Stored data entries:
++++++

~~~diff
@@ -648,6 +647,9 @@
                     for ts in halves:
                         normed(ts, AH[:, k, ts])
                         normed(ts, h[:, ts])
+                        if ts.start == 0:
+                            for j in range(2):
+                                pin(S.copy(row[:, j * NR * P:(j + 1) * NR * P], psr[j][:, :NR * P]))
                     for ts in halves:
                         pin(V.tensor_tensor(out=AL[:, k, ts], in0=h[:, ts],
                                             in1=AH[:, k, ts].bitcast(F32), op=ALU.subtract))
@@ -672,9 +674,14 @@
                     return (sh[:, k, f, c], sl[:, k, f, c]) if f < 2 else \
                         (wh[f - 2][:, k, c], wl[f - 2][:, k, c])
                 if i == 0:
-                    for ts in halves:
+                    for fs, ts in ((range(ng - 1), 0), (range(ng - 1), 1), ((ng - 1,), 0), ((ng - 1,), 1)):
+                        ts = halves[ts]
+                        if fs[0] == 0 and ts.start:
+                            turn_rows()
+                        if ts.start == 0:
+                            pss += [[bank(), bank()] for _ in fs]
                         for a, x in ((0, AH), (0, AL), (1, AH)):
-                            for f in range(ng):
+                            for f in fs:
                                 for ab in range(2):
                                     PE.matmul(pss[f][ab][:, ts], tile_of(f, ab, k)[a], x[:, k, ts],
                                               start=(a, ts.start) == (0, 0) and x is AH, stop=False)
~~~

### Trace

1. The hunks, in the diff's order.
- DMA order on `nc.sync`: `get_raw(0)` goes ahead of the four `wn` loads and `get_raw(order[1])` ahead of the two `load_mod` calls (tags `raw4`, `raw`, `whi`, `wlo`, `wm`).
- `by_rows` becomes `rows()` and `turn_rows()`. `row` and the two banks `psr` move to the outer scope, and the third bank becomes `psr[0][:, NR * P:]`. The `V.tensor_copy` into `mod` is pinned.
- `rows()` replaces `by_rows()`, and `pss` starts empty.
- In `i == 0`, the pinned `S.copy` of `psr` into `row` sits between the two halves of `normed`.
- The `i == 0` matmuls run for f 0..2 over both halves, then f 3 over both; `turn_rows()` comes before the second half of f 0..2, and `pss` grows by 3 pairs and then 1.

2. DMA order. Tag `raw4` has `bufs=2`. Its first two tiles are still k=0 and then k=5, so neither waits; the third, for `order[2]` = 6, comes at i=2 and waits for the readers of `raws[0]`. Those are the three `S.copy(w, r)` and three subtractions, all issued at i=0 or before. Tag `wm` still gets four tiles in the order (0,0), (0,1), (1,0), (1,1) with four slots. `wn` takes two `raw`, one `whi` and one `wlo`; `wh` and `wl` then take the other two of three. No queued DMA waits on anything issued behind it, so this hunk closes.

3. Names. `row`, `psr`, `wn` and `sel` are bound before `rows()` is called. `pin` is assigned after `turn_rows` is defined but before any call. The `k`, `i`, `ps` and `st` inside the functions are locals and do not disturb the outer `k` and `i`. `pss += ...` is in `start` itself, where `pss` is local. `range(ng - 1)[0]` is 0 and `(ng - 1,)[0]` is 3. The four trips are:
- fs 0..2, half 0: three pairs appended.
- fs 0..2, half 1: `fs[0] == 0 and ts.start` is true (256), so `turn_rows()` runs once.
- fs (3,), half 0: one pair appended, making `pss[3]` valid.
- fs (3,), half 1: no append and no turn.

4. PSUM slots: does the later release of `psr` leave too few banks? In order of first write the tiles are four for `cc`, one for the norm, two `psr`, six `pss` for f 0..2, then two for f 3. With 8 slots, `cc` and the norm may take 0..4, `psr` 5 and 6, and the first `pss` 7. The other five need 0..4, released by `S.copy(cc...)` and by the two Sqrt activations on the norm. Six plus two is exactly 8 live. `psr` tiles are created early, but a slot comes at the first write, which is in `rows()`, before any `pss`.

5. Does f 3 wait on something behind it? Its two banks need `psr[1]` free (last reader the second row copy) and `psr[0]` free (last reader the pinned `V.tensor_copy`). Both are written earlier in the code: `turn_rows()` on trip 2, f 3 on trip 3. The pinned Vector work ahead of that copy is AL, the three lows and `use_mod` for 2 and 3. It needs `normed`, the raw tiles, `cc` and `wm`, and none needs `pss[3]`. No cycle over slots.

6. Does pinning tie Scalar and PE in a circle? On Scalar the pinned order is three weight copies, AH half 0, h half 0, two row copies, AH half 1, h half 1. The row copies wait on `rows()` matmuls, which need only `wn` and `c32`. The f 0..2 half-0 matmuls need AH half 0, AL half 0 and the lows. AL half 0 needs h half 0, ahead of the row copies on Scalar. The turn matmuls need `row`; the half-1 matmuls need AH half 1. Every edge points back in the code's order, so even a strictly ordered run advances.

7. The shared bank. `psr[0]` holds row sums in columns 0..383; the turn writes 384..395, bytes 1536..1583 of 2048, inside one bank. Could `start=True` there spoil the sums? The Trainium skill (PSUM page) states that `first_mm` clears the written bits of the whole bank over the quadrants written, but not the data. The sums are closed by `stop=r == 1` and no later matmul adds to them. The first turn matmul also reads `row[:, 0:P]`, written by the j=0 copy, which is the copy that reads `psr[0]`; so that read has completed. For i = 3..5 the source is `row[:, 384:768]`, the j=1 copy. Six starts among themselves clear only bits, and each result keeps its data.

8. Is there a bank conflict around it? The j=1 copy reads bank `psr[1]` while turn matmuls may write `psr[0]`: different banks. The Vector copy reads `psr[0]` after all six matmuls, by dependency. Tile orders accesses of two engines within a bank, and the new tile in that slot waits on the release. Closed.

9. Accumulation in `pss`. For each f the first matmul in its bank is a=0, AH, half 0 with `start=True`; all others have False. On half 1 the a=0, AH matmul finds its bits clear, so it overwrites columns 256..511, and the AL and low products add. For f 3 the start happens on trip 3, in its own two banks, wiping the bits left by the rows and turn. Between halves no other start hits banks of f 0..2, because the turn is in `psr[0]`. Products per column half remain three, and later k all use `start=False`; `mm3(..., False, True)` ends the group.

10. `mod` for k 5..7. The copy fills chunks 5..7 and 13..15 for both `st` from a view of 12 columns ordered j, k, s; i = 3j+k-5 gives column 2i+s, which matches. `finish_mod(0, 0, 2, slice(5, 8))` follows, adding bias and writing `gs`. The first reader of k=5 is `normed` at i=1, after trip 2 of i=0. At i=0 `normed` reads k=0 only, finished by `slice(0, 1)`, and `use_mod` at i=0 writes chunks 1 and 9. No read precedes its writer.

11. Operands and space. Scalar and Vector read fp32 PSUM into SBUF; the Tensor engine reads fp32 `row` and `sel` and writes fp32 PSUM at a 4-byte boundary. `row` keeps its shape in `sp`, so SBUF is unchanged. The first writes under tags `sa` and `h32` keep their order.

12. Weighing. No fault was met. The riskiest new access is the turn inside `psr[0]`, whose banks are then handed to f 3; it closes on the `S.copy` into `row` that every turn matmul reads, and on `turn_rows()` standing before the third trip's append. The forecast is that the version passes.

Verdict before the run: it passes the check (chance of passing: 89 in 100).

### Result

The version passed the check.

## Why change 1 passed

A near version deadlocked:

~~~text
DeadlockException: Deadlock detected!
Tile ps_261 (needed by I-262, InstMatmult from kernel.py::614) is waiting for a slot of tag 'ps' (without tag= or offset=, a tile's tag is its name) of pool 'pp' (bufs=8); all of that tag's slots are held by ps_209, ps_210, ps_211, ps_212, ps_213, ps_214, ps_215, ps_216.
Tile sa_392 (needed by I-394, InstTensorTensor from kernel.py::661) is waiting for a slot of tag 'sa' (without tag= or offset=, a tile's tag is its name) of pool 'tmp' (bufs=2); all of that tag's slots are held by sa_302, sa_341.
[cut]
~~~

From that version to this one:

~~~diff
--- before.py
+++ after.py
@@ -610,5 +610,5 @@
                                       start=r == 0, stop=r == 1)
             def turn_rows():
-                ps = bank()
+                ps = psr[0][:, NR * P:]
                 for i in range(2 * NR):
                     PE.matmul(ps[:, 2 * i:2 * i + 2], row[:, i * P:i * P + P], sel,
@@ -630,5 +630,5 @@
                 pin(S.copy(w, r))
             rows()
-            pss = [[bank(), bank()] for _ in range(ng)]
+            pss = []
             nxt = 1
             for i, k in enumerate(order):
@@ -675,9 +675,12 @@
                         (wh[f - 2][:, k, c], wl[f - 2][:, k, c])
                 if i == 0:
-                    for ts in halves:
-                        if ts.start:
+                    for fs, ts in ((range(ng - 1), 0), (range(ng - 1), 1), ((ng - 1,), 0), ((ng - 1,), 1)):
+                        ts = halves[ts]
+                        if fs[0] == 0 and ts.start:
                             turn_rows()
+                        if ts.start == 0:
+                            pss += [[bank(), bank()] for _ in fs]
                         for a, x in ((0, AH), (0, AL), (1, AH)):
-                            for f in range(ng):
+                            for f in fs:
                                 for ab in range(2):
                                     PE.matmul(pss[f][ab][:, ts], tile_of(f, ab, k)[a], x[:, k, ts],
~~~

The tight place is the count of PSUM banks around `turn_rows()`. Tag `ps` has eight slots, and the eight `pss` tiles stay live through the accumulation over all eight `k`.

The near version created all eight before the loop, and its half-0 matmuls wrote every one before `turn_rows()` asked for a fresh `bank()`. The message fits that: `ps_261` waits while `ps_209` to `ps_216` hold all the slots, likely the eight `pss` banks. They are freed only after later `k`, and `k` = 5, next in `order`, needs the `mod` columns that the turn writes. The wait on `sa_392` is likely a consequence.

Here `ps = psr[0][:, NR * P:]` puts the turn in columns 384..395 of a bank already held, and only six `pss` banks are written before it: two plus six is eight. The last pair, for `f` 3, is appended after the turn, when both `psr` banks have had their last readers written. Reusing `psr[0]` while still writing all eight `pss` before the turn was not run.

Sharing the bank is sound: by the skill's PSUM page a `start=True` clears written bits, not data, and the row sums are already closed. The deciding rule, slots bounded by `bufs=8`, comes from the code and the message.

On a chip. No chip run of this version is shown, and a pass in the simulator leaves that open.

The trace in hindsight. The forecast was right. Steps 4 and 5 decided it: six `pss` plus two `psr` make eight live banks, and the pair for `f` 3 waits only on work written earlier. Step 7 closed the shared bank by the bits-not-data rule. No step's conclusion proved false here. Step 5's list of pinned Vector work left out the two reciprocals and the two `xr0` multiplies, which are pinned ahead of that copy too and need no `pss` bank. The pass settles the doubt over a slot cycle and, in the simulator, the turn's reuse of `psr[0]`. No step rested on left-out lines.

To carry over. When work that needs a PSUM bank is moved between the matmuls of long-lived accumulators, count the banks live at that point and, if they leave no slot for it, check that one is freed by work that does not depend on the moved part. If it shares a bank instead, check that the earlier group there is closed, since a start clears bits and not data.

++++++

Task statement: Within the data above, the span starting at the line containing "precedes its writer." and ending at the line containing "12. Weighing. No" is to be retyped exactly, with no other lines.

Exercise result:
10. `mod` for k 5..7. The copy fills chunks 5..7 and 13..15 for both `st` from a view of 12 columns ordered j, k, s; i = 3j+k-5 gives column 2i+s, which matches. `finish_mod(0, 0, 2, slice(5, 8))` follows, adding bias and writing `gs`. The first reader of k=5 is `normed` at i=1, after trip 2 of i=0. At i=0 `normed` reads k=0 only, finished by `slice(0, 1)`, and `use_mod` at i=0 writes chunks 1 and 9. No read precedes its writer.

11. Operands and space. Scalar and Vector read fp32 PSUM into SBUF; the Tensor engine reads fp32 `row` and `sel` and writes fp32 PSUM at a 4-byte boundary. `row` keeps its shape in `sp`, so SBUF is unchanged. The first writes under tags `sa` and `h32` keep their order.

12. Weighing. No fault was met. The riskiest new access is the turn inside `psr[0]`, whose banks are then handed to f 3; it closes on the `S.copy` into `row` that every turn matmul reads, and on `turn_rows()` standing before the third trip's append. The forecast is that the version passes.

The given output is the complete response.